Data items
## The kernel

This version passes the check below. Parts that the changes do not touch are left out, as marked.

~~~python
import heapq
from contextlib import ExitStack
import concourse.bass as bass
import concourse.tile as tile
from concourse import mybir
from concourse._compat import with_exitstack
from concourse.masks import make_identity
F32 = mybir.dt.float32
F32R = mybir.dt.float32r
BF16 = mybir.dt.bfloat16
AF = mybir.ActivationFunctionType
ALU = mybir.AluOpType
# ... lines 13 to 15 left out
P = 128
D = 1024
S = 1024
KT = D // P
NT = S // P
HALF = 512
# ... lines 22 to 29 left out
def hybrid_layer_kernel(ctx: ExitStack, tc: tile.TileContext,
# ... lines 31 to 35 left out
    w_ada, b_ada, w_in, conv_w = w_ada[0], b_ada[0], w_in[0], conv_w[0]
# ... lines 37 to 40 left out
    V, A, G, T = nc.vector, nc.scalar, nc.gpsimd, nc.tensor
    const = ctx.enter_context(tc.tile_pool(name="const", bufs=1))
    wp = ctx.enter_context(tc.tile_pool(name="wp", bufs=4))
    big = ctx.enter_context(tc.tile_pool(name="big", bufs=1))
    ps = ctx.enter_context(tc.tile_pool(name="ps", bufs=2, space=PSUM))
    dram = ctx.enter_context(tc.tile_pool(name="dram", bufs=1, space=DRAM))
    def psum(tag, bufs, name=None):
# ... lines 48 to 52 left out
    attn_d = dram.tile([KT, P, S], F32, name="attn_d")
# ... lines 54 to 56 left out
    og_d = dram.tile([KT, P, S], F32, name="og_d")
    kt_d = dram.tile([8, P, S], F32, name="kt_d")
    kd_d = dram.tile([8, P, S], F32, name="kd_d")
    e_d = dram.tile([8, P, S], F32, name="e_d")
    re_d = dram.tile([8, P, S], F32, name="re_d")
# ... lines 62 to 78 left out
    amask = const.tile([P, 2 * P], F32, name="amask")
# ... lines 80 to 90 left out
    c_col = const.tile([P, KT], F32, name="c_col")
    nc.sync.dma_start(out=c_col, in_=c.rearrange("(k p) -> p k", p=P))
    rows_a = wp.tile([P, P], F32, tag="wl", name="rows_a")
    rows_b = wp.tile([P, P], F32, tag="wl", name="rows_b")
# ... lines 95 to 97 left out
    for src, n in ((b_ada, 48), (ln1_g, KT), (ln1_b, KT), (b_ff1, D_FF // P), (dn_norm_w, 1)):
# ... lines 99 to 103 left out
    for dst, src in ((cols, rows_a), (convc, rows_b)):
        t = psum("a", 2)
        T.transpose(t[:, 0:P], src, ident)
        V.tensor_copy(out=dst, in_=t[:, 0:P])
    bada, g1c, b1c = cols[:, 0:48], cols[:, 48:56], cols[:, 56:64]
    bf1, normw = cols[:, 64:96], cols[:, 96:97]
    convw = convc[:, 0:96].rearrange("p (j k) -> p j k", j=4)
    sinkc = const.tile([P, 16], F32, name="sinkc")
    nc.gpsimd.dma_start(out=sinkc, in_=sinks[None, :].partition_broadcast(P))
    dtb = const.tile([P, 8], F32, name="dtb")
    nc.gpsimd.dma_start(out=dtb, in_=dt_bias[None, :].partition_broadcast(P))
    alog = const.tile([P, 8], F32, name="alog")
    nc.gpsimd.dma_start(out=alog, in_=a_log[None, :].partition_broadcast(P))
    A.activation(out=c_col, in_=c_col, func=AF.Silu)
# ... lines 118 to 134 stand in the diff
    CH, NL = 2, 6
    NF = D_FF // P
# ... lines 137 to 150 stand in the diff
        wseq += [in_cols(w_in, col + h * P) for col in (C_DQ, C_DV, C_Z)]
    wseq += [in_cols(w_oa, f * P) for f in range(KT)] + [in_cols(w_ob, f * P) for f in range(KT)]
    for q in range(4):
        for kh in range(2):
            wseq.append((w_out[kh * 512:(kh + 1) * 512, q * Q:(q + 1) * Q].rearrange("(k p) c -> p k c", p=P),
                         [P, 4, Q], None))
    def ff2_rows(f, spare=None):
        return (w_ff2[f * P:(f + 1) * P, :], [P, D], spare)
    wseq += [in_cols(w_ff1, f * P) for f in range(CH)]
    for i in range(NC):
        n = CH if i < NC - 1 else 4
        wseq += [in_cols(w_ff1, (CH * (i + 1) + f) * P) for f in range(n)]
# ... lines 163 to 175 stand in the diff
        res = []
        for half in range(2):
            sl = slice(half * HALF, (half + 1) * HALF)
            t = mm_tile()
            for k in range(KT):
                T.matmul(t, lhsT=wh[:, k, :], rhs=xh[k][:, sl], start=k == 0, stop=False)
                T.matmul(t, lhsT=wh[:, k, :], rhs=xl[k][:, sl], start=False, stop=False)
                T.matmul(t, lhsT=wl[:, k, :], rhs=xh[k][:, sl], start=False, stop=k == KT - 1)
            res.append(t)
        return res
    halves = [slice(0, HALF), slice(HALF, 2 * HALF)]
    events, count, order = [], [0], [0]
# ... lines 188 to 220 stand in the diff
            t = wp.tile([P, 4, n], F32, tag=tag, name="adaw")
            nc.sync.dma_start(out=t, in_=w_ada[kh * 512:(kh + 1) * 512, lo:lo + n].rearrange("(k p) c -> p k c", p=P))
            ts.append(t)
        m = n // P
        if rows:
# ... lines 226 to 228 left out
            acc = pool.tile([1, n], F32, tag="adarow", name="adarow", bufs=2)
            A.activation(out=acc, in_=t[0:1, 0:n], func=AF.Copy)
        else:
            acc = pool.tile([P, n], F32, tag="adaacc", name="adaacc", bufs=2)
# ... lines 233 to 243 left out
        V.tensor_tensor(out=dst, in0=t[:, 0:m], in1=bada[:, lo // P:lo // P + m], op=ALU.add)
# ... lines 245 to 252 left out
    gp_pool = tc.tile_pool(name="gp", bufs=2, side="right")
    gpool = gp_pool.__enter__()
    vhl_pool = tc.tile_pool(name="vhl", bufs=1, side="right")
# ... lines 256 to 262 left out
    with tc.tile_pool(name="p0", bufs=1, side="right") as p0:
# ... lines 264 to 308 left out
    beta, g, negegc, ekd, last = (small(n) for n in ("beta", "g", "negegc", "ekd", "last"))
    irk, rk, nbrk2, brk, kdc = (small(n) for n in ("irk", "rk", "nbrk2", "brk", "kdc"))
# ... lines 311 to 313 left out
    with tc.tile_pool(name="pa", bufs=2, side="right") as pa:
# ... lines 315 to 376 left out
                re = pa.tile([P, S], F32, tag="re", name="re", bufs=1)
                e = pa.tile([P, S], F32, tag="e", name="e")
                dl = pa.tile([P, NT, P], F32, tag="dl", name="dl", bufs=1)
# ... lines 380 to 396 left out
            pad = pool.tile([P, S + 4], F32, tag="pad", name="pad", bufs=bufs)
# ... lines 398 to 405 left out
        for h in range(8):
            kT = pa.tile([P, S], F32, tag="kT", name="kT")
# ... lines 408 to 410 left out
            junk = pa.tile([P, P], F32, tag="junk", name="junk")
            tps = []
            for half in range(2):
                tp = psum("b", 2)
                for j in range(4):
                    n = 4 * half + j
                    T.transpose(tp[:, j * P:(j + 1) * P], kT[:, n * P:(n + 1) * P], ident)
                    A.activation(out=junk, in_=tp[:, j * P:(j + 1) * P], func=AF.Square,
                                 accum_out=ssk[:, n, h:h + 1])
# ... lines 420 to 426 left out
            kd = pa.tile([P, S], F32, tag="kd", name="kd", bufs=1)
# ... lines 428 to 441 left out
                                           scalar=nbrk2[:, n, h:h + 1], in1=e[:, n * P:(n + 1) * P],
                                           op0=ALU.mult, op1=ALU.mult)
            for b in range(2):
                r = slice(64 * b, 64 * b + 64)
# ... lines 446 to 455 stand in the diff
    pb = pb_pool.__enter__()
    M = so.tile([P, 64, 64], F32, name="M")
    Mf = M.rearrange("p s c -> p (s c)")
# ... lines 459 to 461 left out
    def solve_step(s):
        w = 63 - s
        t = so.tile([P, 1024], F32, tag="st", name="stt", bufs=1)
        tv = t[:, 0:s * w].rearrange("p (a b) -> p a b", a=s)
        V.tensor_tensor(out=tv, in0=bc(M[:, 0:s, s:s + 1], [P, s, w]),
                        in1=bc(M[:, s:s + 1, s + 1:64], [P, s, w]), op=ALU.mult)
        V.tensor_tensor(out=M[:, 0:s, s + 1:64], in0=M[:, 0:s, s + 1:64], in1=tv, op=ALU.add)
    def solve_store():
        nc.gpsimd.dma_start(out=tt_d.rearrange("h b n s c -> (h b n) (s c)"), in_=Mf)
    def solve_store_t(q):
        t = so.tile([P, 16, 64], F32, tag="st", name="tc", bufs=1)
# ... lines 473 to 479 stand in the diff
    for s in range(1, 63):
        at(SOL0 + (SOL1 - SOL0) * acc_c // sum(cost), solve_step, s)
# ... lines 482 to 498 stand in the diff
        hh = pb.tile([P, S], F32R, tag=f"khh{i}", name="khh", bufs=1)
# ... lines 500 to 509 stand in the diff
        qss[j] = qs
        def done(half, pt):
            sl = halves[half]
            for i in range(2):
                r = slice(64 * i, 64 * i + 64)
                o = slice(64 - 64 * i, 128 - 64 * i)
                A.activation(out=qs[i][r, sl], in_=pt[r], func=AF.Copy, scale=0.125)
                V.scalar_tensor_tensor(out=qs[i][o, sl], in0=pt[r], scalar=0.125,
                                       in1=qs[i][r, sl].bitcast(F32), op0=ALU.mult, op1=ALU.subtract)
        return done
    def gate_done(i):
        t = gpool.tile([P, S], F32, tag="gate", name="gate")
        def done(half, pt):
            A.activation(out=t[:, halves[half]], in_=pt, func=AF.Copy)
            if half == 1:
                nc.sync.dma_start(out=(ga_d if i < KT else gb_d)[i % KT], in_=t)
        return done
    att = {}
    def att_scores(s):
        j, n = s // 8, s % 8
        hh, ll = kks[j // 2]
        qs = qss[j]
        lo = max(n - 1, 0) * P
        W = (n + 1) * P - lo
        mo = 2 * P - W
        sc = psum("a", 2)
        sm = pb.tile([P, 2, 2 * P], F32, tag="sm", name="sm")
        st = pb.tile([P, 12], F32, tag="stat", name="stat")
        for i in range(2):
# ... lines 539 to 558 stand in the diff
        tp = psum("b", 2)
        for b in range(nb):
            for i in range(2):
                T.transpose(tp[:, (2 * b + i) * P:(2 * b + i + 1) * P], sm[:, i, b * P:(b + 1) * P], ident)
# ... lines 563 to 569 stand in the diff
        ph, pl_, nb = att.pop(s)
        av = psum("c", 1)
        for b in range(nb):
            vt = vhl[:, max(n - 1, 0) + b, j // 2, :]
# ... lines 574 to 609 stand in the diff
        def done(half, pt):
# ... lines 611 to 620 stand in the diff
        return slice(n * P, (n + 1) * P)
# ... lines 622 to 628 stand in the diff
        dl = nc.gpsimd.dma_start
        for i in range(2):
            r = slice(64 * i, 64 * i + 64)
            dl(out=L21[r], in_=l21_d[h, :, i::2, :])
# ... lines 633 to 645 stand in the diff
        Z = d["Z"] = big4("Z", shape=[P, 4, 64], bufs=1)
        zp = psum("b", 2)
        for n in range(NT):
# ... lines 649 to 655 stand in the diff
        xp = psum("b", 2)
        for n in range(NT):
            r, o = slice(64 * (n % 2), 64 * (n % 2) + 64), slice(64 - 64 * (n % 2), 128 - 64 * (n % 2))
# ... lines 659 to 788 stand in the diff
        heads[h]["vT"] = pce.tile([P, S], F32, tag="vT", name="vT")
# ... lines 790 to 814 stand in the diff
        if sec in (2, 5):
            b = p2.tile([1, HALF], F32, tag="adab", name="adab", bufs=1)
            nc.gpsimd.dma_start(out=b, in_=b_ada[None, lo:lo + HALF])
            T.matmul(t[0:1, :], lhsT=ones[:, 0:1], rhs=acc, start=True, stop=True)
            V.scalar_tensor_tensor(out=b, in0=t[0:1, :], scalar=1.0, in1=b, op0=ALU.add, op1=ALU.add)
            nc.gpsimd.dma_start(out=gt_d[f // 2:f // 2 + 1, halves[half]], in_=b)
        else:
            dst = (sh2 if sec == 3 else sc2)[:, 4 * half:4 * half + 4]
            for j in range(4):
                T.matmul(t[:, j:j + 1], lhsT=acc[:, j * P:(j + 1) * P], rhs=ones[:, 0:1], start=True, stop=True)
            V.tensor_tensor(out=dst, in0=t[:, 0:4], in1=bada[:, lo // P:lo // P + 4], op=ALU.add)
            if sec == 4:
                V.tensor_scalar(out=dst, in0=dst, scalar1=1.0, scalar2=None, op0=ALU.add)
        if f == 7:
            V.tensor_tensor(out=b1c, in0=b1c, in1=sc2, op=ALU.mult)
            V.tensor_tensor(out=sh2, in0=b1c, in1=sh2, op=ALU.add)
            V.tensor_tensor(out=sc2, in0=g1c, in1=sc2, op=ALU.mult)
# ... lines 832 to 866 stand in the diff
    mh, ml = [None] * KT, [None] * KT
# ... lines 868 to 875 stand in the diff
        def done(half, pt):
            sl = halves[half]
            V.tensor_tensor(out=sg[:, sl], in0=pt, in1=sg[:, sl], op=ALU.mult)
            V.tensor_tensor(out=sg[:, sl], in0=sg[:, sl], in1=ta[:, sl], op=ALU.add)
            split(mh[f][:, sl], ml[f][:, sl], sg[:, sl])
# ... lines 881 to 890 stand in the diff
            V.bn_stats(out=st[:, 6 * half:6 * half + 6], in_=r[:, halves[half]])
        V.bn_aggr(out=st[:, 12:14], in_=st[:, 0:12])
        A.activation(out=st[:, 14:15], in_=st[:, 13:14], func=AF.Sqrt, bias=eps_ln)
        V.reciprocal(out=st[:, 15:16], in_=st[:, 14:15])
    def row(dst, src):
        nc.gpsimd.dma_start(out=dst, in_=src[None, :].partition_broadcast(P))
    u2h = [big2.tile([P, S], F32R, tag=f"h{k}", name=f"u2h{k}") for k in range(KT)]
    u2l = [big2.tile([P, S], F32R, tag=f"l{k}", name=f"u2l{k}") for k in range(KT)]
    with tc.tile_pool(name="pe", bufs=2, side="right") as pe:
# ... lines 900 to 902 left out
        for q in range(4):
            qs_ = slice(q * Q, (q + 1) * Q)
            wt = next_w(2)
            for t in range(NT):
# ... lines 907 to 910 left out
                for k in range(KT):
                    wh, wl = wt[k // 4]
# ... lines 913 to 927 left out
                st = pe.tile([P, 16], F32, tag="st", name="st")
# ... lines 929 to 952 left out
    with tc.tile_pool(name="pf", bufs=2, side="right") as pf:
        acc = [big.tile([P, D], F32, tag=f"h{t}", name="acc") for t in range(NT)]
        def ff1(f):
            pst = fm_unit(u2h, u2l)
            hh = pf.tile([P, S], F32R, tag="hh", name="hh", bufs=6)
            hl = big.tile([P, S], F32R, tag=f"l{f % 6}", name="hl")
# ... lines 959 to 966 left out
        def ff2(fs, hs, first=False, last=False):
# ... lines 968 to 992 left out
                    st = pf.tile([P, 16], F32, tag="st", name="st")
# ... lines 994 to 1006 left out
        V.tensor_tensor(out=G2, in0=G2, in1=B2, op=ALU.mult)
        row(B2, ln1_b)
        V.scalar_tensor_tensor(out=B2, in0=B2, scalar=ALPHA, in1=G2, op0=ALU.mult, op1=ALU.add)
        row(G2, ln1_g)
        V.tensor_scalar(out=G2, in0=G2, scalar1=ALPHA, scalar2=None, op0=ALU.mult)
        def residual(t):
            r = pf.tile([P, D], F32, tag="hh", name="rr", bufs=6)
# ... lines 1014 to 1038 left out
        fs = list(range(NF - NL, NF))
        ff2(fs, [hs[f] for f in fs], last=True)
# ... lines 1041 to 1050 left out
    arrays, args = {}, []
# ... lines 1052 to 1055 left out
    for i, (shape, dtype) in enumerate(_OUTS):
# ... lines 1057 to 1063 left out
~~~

→ Your objective:
With the line containing "# ... lines 48 to 52 left out" as the last one, please set down exactly the lines of the records above from their very first line, and nothing more.

→ Completed exercise:
## The kernel

This version passes the check below. Parts that the changes do not touch are left out, as marked.

~~~python
import heapq
from contextlib import ExitStack
import concourse.bass as bass
import concourse.tile as tile
from concourse import mybir
from concourse._compat import with_exitstack
from concourse.masks import make_identity
F32 = mybir.dt.float32
F32R = mybir.dt.float32r
BF16 = mybir.dt.bfloat16
AF = mybir.ActivationFunctionType
ALU = mybir.AluOpType
# ... lines 13 to 15 left out
P = 128
D = 1024
S = 1024
KT = D // P
NT = S // P
HALF = 512
# ... lines 22 to 29 left out
def hybrid_layer_kernel(ctx: ExitStack, tc: tile.TileContext,
# ... lines 31 to 35 left out
    w_ada, b_ada, w_in, conv_w = w_ada[0], b_ada[0], w_in[0], conv_w[0]
# ... lines 37 to 40 left out
    V, A, G, T = nc.vector, nc.scalar, nc.gpsimd, nc.tensor
    const = ctx.enter_context(tc.tile_pool(name="const", bufs=1))
    wp = ctx.enter_context(tc.tile_pool(name="wp", bufs=4))
    big = ctx.enter_context(tc.tile_pool(name="big", bufs=1))
    ps = ctx.enter_context(tc.tile_pool(name="ps", bufs=2, space=PSUM))
    dram = ctx.enter_context(tc.tile_pool(name="dram", bufs=1, space=DRAM))
    def psum(tag, bufs, name=None):
# ... lines 48 to 52 left out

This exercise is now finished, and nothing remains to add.